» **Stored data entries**
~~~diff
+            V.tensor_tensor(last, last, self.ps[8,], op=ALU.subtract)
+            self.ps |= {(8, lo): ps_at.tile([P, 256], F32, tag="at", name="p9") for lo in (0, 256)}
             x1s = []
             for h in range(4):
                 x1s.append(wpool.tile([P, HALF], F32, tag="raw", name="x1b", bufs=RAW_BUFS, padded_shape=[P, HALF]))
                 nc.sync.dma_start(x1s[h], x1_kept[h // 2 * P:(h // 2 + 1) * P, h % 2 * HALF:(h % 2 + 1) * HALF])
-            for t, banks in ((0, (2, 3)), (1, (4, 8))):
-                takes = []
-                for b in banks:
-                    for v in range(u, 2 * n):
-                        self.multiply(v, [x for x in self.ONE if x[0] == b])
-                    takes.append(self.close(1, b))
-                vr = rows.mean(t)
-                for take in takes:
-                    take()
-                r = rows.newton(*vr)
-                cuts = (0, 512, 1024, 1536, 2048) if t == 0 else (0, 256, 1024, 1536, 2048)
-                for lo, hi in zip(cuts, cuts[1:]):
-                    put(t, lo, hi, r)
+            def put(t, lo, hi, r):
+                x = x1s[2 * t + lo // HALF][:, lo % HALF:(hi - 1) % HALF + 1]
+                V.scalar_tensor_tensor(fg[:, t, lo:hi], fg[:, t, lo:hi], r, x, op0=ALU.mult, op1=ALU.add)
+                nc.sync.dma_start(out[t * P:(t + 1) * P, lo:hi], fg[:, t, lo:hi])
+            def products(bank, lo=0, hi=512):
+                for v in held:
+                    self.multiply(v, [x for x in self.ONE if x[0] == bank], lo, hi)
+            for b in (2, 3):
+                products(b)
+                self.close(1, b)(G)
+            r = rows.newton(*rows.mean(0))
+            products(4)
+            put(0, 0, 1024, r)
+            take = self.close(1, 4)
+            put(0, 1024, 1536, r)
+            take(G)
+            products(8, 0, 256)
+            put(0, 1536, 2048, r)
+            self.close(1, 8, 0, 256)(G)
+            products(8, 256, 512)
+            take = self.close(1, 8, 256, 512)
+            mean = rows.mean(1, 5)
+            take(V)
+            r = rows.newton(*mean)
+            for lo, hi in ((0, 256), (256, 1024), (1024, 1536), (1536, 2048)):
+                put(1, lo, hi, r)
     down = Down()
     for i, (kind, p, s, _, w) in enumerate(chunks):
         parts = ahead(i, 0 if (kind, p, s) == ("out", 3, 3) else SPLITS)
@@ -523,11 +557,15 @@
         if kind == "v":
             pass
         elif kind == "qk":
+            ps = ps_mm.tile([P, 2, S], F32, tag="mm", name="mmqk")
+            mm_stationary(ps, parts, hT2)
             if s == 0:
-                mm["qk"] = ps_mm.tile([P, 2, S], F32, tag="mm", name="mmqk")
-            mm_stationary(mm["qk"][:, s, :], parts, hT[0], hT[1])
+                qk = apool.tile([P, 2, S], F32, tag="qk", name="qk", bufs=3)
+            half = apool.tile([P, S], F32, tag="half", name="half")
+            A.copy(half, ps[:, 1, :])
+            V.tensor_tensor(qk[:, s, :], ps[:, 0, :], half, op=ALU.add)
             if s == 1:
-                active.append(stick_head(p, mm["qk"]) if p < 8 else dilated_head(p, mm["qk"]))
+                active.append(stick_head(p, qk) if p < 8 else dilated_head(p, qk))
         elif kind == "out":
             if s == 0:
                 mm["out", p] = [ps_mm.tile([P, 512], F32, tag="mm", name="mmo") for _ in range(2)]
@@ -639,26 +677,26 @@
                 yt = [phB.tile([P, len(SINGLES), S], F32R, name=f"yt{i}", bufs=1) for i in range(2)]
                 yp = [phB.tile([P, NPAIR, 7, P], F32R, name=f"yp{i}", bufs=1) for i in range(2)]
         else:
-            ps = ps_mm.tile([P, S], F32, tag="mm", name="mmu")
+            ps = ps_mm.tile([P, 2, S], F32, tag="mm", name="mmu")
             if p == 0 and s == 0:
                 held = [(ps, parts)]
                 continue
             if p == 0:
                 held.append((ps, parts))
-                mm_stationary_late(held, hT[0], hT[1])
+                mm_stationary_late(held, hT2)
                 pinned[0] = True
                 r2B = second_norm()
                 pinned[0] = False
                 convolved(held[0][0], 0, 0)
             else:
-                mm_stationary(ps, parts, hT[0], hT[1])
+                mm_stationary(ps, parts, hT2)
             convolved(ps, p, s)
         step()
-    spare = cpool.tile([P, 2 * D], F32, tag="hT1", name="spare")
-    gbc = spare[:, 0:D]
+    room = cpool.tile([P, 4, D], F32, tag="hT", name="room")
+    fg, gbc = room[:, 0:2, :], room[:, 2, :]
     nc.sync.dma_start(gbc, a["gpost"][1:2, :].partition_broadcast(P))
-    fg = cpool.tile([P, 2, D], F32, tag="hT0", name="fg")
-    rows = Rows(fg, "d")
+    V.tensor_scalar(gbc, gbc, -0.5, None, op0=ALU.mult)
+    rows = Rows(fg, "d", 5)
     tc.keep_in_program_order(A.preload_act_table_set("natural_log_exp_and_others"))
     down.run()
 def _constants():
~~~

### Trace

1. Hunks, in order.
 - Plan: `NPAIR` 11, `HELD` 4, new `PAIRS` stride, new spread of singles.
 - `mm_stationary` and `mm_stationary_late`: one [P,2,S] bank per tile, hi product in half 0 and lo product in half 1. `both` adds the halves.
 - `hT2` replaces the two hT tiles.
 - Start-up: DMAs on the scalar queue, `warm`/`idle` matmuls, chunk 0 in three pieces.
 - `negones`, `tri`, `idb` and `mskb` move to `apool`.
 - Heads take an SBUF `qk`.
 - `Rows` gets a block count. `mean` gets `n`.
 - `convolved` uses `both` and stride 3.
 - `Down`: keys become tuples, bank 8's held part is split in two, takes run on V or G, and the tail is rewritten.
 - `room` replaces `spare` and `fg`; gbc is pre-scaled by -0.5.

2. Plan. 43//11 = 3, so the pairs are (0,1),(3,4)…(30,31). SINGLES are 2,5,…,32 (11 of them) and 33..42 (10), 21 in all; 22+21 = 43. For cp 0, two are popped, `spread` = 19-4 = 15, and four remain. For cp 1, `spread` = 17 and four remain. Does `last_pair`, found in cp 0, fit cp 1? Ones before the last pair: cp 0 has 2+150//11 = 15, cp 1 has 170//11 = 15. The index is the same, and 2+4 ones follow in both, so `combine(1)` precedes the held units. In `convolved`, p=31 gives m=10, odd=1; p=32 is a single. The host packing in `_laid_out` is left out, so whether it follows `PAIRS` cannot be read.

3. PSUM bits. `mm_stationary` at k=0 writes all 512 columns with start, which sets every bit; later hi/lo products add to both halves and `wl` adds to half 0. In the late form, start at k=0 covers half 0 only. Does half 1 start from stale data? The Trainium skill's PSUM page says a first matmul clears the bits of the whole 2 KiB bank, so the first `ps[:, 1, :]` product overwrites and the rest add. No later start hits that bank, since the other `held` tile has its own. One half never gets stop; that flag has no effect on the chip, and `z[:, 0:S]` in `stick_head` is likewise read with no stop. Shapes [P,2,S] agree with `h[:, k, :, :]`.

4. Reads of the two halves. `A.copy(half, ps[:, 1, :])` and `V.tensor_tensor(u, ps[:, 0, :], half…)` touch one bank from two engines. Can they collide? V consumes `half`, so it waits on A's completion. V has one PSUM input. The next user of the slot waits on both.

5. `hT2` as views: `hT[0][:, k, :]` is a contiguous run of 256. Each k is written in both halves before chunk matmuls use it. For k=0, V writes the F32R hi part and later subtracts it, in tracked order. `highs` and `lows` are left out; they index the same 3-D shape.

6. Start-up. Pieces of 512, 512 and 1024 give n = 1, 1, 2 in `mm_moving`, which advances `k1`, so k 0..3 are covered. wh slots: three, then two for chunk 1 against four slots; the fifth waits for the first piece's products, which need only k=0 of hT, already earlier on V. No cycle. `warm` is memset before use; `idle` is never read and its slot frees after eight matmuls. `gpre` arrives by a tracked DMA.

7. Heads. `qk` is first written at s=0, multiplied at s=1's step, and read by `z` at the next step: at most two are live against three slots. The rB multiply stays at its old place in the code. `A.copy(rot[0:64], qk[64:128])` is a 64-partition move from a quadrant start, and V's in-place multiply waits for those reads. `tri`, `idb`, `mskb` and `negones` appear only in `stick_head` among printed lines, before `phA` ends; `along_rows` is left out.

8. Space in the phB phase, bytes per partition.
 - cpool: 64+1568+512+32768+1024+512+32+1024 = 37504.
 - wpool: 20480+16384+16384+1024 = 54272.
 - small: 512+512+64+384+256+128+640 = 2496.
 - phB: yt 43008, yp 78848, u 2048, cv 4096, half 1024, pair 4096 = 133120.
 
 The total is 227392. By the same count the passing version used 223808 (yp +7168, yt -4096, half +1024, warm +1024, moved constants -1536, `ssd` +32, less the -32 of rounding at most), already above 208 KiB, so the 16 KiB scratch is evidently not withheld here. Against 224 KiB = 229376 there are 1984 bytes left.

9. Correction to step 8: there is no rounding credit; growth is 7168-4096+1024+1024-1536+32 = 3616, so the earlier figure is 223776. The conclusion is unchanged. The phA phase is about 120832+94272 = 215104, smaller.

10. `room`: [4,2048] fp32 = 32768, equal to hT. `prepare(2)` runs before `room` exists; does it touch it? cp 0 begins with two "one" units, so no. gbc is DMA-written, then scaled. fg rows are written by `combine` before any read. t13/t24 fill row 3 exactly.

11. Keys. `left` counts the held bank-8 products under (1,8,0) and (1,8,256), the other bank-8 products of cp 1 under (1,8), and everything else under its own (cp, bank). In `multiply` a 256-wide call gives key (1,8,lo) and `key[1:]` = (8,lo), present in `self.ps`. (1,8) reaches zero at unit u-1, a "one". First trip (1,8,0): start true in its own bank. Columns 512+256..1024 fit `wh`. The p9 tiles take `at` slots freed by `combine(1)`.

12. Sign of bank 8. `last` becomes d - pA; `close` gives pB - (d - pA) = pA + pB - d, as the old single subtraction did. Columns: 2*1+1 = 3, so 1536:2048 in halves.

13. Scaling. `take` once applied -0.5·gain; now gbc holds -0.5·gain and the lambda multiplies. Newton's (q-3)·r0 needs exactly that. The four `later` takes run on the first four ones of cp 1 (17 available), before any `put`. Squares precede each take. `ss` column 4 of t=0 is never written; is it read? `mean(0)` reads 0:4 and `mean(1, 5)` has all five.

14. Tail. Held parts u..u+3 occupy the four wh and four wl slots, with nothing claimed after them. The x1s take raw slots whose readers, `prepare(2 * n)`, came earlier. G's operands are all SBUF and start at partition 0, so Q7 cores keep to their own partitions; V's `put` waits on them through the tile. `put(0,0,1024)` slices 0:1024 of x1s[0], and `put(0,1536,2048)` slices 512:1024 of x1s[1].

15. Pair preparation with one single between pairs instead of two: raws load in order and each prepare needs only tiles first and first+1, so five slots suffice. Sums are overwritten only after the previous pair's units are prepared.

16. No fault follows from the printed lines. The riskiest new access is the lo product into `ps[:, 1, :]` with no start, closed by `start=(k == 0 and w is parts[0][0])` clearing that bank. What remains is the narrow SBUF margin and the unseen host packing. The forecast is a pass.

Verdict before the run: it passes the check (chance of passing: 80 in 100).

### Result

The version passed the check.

» **Problem description**
Could you set down, exactly as written, the lines above between the one holding "- Start-up: DMAs" and the one holding "pre-scaled by -0.5.", inclusive, and nothing more?

» **Solution for this task**
 - Start-up: DMAs on the scalar queue, `warm`/`idle` matmuls, chunk 0 in three pieces.
 - `negones`, `tri`, `idb` and `mskb` move to `apool`.
 - Heads take an SBUF `qk`.
 - `Rows` gets a block count. `mean` gets `n`.
 - `convolved` uses `both` and stride 3.
 - `Down`: keys become tuples, bank 8's held part is split in two, takes run on V or G, and the tail is rewritten.
 - `room` replaces `spare` and `fg`; gbc is pre-scaled by -0.5.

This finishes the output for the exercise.